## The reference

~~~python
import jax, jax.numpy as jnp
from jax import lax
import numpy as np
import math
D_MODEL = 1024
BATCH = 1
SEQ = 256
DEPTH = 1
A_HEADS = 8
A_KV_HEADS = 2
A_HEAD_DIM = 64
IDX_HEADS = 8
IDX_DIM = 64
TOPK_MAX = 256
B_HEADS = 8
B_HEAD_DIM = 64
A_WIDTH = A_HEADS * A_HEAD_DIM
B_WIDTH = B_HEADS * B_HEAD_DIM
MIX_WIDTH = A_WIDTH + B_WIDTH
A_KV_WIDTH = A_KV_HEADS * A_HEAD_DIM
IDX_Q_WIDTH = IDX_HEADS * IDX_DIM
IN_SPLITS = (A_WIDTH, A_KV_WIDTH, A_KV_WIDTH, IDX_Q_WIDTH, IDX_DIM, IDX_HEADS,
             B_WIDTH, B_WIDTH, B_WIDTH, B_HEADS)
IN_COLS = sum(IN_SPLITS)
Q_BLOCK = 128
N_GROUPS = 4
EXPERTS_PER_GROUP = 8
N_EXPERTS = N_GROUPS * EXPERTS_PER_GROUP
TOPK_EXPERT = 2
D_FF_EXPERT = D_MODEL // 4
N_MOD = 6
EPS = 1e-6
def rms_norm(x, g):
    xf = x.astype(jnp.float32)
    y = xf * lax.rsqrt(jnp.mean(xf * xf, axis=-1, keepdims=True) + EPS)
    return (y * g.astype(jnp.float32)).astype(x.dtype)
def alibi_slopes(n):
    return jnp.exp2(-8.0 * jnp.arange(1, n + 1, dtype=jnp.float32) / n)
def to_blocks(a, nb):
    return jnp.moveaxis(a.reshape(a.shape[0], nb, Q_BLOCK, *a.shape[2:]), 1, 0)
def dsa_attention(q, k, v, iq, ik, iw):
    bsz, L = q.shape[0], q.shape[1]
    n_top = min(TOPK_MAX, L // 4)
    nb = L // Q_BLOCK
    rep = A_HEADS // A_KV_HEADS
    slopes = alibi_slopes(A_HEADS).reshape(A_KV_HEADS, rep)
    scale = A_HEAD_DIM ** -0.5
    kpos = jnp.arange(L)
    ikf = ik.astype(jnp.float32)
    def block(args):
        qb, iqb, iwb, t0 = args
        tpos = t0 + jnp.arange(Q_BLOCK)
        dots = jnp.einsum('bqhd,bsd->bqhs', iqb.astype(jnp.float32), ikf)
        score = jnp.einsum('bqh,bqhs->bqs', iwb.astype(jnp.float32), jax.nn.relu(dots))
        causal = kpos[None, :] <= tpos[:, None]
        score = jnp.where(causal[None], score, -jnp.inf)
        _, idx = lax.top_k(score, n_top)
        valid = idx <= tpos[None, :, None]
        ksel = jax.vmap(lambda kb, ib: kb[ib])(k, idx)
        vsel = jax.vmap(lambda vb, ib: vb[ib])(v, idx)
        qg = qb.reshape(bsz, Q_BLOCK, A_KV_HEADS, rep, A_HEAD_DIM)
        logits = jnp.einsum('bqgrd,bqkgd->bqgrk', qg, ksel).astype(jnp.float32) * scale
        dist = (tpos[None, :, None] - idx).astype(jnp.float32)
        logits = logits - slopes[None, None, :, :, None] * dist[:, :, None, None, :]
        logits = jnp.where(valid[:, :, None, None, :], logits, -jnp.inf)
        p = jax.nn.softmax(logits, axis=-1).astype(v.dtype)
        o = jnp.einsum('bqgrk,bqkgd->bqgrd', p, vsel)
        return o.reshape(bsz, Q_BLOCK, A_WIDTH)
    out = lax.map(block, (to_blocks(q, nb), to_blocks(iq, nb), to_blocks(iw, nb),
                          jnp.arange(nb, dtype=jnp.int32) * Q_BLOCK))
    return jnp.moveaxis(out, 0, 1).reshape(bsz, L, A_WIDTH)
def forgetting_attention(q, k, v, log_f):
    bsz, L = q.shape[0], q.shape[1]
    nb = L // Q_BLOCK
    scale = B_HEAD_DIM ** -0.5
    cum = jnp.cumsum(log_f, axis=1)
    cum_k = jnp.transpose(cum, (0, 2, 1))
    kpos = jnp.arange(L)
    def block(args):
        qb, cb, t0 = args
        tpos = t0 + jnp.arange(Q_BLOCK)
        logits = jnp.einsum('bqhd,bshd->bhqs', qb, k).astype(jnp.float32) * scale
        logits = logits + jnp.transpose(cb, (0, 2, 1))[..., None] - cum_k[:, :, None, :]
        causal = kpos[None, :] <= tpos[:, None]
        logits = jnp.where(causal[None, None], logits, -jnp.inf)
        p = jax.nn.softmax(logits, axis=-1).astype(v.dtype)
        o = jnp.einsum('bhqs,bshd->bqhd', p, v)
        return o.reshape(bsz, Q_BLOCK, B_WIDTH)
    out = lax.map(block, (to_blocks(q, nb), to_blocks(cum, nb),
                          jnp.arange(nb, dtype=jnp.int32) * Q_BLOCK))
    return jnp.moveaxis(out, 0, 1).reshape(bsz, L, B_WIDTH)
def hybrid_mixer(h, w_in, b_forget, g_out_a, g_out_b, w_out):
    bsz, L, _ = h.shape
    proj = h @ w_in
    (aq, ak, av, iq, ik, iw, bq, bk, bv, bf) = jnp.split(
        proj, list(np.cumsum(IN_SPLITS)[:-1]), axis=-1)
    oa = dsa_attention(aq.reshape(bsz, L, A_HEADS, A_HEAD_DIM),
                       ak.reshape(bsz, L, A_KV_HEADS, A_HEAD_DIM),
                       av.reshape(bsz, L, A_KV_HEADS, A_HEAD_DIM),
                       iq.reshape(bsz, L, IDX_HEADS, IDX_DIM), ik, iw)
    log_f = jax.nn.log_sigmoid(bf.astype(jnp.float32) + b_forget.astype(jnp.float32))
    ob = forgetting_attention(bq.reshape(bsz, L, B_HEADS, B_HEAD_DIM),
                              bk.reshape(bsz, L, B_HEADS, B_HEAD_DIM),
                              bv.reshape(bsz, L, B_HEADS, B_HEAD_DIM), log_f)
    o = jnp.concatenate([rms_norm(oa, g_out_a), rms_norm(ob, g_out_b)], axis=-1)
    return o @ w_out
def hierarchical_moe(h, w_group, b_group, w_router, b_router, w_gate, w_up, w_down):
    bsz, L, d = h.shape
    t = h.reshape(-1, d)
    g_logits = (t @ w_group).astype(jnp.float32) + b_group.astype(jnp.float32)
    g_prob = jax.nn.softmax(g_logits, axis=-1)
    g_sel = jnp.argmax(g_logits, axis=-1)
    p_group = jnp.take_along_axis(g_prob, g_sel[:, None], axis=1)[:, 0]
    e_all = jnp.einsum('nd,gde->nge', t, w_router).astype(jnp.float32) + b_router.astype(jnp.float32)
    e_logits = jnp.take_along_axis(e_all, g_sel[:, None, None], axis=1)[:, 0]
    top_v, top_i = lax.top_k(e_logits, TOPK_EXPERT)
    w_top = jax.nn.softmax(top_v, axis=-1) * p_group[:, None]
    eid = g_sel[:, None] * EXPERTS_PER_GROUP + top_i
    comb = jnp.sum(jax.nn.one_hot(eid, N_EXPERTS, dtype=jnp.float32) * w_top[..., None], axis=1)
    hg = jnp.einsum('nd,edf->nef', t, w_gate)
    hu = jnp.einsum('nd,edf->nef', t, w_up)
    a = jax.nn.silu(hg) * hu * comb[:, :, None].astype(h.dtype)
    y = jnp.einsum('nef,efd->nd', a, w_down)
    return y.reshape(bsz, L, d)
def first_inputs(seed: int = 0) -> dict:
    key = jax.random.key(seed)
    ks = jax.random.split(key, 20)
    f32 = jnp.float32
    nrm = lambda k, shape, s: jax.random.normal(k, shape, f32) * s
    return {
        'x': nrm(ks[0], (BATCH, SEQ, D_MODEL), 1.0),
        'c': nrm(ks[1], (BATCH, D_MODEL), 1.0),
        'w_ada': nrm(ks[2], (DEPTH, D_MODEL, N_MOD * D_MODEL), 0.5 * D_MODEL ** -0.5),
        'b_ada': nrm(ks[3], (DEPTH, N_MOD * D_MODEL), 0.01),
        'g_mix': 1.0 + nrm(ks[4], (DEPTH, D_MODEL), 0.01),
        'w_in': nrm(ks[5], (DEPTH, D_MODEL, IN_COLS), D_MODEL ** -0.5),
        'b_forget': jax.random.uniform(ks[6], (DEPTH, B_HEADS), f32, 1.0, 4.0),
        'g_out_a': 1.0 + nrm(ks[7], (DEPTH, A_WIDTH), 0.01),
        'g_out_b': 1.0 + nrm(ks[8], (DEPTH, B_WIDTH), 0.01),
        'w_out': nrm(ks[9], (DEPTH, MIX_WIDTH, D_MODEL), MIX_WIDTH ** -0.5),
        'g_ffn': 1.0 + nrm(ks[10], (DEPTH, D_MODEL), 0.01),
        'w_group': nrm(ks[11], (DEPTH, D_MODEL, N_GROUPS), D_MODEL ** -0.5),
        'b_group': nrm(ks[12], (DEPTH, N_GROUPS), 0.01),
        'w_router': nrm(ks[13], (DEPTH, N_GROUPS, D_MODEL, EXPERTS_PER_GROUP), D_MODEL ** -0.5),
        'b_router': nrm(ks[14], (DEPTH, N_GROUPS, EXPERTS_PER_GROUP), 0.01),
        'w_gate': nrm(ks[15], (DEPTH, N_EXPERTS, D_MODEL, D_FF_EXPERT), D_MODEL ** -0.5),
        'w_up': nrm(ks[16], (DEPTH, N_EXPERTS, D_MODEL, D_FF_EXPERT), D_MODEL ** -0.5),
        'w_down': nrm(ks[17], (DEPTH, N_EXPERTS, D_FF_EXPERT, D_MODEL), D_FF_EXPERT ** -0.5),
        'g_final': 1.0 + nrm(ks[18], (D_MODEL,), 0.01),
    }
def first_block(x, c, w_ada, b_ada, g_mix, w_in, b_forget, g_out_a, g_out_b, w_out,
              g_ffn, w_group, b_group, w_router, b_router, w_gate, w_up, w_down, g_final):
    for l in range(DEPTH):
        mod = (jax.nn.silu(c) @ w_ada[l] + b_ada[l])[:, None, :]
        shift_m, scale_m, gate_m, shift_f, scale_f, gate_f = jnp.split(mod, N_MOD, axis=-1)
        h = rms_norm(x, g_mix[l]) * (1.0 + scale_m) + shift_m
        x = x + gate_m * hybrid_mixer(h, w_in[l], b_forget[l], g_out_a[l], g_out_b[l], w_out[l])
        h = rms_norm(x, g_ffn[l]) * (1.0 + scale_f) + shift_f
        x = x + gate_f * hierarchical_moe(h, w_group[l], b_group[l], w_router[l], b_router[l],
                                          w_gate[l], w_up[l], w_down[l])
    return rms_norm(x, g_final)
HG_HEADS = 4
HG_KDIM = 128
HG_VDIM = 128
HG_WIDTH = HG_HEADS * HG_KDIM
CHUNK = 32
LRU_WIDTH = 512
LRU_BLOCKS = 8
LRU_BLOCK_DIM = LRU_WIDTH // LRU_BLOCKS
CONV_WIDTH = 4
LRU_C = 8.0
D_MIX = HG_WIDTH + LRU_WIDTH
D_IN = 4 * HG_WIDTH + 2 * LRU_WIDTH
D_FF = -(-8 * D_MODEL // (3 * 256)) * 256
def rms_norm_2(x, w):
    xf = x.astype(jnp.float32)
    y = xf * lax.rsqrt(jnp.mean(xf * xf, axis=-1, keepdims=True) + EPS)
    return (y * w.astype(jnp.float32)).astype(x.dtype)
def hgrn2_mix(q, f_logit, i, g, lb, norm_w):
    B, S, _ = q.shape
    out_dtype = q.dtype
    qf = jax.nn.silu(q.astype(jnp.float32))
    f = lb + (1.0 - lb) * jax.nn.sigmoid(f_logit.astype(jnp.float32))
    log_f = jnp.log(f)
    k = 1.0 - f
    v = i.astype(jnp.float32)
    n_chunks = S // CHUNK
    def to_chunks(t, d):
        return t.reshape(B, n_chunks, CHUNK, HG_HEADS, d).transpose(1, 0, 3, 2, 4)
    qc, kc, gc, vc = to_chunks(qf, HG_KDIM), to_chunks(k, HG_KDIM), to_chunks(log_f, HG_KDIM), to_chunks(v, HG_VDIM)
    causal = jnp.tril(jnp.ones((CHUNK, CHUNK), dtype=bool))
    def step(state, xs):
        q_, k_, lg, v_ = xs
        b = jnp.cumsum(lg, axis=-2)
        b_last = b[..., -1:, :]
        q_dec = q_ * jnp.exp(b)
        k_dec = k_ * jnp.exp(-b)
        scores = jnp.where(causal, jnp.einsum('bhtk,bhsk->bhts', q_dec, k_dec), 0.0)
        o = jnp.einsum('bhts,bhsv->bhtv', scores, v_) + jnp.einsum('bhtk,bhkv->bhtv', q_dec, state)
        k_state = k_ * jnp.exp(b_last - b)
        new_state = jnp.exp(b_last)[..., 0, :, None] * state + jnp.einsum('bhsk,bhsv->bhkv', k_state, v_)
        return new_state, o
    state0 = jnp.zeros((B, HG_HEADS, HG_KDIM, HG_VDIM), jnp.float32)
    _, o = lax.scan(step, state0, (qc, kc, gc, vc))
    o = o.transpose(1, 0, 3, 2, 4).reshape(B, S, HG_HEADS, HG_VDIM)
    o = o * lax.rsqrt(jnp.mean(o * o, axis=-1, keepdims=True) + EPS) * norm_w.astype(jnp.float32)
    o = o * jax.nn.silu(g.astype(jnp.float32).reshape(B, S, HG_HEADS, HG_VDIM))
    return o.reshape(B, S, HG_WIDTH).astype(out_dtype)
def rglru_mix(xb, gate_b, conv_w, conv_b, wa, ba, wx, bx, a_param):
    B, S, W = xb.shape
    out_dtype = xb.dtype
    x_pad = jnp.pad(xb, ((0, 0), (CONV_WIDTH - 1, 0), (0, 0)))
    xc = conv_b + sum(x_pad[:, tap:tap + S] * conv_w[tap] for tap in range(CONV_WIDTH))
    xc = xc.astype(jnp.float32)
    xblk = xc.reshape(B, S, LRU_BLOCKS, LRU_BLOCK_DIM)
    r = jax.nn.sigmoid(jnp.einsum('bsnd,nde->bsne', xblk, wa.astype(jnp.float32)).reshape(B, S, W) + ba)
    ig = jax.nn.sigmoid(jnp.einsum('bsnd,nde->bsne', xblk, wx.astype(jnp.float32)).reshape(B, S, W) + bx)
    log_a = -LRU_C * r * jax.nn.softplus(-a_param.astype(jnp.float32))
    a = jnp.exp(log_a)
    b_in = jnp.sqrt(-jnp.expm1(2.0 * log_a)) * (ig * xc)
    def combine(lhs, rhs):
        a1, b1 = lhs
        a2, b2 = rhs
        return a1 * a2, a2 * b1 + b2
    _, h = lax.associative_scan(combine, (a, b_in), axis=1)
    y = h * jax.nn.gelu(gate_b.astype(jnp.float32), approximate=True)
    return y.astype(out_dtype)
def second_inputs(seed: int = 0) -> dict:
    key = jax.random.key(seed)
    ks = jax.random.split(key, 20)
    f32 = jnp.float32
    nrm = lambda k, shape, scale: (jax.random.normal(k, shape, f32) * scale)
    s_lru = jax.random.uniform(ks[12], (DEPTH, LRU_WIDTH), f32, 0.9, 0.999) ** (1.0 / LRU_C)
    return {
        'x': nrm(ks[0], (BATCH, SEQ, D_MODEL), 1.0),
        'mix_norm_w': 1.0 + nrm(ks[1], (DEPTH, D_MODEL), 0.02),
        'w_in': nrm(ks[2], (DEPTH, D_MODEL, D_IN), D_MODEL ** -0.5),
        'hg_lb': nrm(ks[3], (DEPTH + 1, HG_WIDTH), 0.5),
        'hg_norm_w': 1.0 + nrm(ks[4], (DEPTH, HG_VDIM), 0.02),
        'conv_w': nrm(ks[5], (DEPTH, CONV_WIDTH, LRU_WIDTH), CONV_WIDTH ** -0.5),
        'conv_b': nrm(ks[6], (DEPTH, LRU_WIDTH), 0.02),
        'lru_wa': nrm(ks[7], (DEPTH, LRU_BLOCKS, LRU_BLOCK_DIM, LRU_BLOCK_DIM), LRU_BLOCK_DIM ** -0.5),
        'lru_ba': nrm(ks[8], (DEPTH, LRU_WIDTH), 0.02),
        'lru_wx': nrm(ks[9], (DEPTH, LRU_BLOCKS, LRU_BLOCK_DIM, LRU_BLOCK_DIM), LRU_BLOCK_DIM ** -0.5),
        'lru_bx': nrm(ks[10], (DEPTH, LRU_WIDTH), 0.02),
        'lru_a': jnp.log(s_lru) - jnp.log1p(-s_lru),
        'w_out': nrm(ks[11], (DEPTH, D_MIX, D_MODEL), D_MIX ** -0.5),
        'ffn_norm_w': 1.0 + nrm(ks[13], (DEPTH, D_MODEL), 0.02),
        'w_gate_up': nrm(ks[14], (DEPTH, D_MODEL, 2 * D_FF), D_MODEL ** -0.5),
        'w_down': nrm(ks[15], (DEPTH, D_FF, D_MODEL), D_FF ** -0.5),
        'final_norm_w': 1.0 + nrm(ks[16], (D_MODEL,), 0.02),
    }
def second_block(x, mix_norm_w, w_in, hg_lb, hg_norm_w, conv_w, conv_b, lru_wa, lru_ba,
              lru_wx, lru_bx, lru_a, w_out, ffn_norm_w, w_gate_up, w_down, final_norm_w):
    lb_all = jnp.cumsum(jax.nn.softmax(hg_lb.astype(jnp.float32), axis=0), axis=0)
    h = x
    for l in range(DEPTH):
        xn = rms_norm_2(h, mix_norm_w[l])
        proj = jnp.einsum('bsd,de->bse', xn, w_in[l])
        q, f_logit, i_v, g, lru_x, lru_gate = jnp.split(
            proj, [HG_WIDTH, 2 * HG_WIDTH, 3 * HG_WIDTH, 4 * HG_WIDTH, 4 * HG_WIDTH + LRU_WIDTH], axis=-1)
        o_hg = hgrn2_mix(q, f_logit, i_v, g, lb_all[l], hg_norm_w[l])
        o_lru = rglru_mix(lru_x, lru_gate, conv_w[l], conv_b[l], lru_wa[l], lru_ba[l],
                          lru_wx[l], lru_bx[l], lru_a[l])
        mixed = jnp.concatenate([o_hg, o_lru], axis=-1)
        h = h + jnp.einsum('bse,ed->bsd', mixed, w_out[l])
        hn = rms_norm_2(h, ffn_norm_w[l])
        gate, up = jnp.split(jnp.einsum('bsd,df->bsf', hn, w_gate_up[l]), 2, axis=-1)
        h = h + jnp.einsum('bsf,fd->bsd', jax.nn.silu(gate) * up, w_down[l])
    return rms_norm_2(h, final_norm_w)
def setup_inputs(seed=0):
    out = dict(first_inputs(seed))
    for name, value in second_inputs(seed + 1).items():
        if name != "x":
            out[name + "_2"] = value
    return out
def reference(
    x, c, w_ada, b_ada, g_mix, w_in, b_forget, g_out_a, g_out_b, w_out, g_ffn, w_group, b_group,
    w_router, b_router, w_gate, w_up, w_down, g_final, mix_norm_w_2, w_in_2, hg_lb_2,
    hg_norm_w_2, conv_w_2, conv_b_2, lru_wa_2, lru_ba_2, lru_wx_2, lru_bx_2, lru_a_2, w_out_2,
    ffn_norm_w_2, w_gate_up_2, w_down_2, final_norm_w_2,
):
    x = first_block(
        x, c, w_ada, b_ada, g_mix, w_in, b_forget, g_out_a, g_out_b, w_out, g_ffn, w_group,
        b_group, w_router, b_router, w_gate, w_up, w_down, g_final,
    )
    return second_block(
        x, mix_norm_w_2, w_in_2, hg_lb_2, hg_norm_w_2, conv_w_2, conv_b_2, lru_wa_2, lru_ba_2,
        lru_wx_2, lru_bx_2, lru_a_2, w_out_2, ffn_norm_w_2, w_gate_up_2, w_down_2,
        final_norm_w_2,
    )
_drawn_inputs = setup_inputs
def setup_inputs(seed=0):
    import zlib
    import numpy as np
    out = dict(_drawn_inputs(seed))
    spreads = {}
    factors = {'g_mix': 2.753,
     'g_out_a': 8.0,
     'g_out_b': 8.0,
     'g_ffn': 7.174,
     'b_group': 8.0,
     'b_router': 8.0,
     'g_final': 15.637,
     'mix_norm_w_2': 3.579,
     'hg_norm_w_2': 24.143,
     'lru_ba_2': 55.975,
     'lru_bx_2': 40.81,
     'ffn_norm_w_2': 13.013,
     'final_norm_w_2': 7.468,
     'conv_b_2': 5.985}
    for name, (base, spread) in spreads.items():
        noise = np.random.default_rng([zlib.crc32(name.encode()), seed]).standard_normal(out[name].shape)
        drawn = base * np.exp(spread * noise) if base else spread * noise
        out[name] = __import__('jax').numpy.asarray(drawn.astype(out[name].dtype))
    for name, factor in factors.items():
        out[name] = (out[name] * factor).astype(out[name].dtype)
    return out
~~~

## What to work on
For the string "cumsum", show each line of the entries above where it occurs.

## Task result
    cum = jnp.cumsum(log_f, axis=1)
        proj, list(np.cumsum(IN_SPLITS)[:-1]), axis=-1)
        b = jnp.cumsum(lg, axis=-2)
    lb_all = jnp.cumsum(jax.nn.softmax(hg_lb.astype(jnp.float32), axis=0), axis=0)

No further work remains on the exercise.